EXERCISE OBJECTIVE: Should the word "ExitStack" occur in a line of the records, copy that line.

(Stored entries)

* * *

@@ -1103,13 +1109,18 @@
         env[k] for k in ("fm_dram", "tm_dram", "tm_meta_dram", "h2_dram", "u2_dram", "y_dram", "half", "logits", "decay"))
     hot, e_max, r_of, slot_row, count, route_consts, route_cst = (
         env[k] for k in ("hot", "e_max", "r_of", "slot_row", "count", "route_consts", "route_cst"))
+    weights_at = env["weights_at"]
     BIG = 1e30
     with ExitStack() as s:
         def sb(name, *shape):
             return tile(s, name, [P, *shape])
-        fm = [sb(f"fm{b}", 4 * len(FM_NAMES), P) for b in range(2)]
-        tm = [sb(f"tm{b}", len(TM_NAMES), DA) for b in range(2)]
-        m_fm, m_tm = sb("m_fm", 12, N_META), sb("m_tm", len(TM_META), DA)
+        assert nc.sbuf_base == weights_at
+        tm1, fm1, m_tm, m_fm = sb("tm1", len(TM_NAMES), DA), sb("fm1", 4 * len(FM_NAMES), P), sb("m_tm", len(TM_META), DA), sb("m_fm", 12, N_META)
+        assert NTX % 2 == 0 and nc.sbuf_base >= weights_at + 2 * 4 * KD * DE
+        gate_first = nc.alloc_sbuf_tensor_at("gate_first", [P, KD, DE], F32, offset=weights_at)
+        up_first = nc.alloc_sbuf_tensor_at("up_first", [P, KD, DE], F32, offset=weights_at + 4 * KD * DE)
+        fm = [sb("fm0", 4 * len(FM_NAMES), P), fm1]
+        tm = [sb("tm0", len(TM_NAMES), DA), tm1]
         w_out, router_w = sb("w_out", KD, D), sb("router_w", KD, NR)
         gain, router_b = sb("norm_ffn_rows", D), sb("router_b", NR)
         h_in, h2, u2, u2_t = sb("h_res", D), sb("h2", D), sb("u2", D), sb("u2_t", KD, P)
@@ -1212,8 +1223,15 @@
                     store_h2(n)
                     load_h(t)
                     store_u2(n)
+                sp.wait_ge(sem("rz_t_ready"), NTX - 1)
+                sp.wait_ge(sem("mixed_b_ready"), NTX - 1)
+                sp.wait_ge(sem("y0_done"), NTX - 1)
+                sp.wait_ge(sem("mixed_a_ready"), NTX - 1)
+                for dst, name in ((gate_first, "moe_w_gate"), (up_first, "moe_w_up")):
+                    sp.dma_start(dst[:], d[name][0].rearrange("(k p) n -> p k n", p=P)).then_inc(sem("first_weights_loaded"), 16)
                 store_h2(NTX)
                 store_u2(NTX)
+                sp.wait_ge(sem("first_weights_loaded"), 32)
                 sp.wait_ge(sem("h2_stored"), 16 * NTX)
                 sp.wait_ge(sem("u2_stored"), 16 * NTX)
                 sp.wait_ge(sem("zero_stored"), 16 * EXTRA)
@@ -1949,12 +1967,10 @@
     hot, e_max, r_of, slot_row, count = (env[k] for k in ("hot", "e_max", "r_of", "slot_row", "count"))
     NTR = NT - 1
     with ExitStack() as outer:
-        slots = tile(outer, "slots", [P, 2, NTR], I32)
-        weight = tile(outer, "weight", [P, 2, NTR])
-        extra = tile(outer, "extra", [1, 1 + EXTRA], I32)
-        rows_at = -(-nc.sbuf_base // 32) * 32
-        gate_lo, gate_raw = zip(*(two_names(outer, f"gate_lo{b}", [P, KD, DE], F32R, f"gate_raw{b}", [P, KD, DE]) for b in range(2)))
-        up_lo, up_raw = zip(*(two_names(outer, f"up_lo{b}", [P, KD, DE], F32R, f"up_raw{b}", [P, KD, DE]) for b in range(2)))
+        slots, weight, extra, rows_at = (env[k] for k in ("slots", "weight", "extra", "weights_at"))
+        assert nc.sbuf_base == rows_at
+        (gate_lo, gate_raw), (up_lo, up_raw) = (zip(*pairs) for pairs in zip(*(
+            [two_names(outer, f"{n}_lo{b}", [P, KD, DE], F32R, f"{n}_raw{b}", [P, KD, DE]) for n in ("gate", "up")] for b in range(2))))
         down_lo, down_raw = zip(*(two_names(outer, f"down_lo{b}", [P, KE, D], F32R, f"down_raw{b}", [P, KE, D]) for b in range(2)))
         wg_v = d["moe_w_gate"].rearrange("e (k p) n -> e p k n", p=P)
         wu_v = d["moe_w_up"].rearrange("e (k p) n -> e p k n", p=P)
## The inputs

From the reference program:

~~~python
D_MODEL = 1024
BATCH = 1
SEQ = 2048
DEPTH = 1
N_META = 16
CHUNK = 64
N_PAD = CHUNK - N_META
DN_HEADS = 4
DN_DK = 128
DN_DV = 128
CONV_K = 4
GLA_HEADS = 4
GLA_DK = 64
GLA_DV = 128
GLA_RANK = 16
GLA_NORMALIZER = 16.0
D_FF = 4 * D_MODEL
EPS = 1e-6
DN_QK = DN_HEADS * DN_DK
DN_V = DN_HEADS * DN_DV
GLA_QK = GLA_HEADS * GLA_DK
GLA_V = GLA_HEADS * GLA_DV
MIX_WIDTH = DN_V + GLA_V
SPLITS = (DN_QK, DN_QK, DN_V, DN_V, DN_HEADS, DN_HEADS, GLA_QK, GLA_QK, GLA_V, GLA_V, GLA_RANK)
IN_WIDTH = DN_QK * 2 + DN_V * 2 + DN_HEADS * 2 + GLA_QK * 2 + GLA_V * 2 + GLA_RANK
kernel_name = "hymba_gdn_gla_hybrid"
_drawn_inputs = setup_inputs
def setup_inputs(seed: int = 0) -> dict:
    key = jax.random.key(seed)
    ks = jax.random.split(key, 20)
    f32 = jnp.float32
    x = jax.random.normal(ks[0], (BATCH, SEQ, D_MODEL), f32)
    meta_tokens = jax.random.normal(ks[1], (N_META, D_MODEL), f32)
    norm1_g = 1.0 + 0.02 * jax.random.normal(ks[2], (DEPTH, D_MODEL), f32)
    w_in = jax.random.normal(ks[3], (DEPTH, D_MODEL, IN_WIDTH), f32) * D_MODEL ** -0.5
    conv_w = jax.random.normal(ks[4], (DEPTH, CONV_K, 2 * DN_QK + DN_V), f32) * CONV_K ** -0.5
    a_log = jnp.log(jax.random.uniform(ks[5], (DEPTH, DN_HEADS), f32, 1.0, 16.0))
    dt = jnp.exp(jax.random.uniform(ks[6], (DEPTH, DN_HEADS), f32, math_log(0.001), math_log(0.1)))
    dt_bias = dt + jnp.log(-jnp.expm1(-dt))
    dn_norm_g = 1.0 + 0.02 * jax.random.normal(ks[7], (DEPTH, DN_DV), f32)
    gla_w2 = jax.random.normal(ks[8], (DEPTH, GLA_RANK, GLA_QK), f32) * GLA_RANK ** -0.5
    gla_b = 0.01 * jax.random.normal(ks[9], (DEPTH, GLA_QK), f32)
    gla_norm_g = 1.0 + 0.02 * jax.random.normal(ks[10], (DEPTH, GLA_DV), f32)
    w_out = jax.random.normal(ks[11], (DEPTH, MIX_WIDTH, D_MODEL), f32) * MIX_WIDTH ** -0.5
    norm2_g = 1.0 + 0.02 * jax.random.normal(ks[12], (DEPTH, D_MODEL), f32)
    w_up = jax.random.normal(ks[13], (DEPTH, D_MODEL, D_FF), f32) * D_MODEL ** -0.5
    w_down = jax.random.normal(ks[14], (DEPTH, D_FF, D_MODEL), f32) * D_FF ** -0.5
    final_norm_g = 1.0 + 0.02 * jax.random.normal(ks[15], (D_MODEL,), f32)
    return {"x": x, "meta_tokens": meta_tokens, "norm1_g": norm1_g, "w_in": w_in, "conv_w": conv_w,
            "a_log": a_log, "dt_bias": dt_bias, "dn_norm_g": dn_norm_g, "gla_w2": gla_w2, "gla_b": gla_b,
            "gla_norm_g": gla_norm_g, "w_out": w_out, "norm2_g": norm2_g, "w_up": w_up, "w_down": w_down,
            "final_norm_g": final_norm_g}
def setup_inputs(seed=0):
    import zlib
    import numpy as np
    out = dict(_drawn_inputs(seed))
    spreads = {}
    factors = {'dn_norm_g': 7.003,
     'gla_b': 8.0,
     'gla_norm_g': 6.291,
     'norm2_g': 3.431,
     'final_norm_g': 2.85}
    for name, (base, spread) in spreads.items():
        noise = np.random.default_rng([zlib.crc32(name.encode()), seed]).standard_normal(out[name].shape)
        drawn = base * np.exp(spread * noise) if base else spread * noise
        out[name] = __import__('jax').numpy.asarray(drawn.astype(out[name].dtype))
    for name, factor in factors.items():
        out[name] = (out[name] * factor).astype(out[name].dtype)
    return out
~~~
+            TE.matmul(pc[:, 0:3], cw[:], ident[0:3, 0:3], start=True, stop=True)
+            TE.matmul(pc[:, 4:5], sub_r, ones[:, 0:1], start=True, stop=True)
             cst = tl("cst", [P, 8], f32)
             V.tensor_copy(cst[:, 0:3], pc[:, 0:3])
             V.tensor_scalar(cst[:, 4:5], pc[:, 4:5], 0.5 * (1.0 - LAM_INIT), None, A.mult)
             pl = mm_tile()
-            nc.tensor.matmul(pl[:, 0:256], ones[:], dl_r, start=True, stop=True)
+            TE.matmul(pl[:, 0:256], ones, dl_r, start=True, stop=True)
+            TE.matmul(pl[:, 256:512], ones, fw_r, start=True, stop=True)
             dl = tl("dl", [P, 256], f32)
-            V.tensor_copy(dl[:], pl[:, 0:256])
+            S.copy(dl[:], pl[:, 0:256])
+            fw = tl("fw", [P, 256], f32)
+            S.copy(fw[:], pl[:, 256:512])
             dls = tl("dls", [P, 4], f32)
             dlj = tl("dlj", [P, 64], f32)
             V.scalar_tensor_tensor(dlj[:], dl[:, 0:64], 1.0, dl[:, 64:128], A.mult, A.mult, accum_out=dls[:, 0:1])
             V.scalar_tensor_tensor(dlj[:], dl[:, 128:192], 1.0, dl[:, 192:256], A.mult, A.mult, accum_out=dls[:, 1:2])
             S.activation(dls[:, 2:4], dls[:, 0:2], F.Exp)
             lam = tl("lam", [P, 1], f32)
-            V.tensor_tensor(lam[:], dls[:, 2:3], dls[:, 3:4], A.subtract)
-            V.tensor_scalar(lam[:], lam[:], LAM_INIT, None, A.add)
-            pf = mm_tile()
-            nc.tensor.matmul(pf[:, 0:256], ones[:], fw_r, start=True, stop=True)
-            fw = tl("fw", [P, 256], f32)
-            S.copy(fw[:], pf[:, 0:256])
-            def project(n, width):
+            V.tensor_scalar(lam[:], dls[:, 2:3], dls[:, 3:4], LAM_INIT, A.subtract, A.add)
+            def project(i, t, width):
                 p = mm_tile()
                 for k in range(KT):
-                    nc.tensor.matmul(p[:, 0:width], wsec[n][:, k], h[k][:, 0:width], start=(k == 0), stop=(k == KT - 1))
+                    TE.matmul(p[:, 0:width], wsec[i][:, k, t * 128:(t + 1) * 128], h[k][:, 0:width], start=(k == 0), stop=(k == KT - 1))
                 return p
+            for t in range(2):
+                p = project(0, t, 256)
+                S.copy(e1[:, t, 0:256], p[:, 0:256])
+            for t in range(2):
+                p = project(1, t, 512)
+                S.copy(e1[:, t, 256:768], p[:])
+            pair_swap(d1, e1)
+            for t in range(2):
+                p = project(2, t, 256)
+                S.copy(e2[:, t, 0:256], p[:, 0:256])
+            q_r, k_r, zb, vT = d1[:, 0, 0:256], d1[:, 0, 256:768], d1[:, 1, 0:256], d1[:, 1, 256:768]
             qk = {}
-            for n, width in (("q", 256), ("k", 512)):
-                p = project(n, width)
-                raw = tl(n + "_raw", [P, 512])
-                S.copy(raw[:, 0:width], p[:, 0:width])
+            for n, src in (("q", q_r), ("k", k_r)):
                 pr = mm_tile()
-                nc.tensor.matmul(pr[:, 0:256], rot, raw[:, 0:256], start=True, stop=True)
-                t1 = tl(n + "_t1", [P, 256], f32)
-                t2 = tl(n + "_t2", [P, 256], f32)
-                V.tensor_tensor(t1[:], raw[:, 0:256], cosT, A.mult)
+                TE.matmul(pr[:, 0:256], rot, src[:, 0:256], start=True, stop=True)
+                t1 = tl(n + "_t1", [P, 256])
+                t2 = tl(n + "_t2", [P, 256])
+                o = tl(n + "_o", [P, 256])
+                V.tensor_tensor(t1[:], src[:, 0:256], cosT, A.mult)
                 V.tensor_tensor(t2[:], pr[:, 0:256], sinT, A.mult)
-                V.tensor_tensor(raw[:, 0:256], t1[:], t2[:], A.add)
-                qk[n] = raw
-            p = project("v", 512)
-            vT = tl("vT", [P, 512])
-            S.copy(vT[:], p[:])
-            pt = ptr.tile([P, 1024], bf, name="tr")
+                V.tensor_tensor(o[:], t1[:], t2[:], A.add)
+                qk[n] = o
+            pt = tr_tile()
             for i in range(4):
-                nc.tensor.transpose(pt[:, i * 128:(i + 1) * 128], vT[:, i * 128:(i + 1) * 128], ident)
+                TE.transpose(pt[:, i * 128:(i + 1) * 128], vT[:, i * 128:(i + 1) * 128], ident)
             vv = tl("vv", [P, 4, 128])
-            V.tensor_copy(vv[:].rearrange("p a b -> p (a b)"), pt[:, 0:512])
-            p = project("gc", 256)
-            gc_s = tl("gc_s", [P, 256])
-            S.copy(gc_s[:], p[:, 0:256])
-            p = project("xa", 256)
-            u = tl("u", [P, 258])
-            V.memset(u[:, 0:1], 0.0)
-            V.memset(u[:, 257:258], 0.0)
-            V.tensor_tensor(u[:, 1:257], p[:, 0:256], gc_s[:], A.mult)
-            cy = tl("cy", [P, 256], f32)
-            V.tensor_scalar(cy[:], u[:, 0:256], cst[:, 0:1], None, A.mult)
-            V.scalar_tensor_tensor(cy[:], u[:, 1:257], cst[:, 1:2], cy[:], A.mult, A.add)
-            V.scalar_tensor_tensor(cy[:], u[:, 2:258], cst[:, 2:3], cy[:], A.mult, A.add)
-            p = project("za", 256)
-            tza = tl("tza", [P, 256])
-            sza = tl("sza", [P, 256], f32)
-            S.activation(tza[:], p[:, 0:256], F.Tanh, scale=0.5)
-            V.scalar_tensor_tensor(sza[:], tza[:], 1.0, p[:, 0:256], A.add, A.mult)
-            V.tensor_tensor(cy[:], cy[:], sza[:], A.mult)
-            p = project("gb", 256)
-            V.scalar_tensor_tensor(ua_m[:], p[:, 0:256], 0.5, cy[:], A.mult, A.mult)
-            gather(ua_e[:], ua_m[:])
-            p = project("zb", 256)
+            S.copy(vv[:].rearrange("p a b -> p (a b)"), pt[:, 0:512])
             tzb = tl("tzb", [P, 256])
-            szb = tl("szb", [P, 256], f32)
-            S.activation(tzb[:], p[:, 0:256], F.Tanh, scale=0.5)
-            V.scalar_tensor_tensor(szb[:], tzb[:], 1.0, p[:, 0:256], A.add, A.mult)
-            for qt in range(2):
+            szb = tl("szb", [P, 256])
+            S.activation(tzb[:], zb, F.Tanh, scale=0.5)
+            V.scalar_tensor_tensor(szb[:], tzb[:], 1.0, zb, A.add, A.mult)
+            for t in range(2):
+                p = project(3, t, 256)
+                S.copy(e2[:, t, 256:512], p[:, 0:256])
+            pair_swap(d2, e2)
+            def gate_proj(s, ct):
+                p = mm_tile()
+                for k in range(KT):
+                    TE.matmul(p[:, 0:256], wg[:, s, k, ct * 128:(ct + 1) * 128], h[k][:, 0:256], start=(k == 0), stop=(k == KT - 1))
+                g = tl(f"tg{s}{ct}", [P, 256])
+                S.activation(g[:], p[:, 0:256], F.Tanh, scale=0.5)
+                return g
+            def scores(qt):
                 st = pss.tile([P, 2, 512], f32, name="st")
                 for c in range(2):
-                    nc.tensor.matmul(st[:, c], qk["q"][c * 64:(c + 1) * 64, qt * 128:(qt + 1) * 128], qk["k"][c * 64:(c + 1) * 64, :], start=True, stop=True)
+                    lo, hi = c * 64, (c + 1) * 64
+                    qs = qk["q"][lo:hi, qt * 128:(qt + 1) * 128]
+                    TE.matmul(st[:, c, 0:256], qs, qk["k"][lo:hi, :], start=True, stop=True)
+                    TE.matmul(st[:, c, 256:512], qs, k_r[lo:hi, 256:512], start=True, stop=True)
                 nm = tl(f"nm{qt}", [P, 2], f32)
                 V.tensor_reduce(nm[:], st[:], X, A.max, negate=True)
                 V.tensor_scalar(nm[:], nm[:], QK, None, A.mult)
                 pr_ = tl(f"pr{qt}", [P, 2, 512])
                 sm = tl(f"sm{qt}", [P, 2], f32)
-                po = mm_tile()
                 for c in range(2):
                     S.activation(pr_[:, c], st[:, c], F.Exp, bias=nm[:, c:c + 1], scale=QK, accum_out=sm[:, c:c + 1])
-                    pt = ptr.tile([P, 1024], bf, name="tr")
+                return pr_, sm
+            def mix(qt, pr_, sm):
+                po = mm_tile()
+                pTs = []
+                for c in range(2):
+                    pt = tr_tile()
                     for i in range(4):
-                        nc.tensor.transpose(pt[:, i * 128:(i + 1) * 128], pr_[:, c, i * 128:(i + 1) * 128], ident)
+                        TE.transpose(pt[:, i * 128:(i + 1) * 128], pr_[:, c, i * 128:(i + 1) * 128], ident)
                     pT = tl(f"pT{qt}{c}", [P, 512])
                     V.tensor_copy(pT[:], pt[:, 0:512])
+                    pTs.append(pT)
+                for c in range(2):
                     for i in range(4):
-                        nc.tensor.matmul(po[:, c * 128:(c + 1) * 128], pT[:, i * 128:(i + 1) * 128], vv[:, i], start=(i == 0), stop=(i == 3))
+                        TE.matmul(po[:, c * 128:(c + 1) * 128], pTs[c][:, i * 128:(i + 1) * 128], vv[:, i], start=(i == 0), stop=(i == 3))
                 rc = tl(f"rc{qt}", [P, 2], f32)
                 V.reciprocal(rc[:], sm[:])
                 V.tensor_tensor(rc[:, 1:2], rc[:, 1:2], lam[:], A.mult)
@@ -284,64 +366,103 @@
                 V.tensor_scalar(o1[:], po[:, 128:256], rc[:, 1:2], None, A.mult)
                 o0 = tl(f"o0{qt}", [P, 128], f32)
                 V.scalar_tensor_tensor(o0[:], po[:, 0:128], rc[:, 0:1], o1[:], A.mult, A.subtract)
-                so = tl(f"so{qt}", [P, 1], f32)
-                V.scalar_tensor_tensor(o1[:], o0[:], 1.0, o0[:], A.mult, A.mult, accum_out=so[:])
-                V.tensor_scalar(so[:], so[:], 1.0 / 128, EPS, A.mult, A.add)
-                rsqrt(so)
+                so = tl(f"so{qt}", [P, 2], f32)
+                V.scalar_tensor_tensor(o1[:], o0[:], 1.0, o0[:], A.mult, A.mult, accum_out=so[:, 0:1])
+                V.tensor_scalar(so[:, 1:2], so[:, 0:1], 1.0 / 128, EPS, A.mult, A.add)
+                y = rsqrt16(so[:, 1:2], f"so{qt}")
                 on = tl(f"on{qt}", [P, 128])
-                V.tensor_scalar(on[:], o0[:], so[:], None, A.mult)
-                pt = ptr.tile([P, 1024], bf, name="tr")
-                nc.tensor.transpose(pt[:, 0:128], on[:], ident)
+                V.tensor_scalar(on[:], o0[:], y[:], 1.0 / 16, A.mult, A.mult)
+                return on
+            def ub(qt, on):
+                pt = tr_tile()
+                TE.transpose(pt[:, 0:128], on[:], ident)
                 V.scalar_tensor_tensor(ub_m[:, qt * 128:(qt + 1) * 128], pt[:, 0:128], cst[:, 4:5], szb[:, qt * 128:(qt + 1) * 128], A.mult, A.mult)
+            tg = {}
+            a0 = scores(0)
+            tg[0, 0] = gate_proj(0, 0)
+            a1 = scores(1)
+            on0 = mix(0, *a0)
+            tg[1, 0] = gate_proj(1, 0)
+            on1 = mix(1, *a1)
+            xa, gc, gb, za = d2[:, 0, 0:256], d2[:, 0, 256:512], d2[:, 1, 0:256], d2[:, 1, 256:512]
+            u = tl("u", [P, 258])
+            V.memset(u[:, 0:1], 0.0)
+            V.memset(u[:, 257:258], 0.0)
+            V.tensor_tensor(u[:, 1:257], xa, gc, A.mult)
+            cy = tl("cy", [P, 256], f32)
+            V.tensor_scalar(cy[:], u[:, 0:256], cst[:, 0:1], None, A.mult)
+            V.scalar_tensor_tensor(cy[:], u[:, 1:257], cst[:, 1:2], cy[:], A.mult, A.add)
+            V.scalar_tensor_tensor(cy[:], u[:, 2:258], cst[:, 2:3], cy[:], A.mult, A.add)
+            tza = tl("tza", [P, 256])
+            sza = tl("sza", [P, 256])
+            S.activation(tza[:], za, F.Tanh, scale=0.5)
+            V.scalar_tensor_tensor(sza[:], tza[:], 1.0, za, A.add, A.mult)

* * *

SOLUTION TO THIS EXERCISE:
     with ExitStack() as s:
     with ExitStack() as outer:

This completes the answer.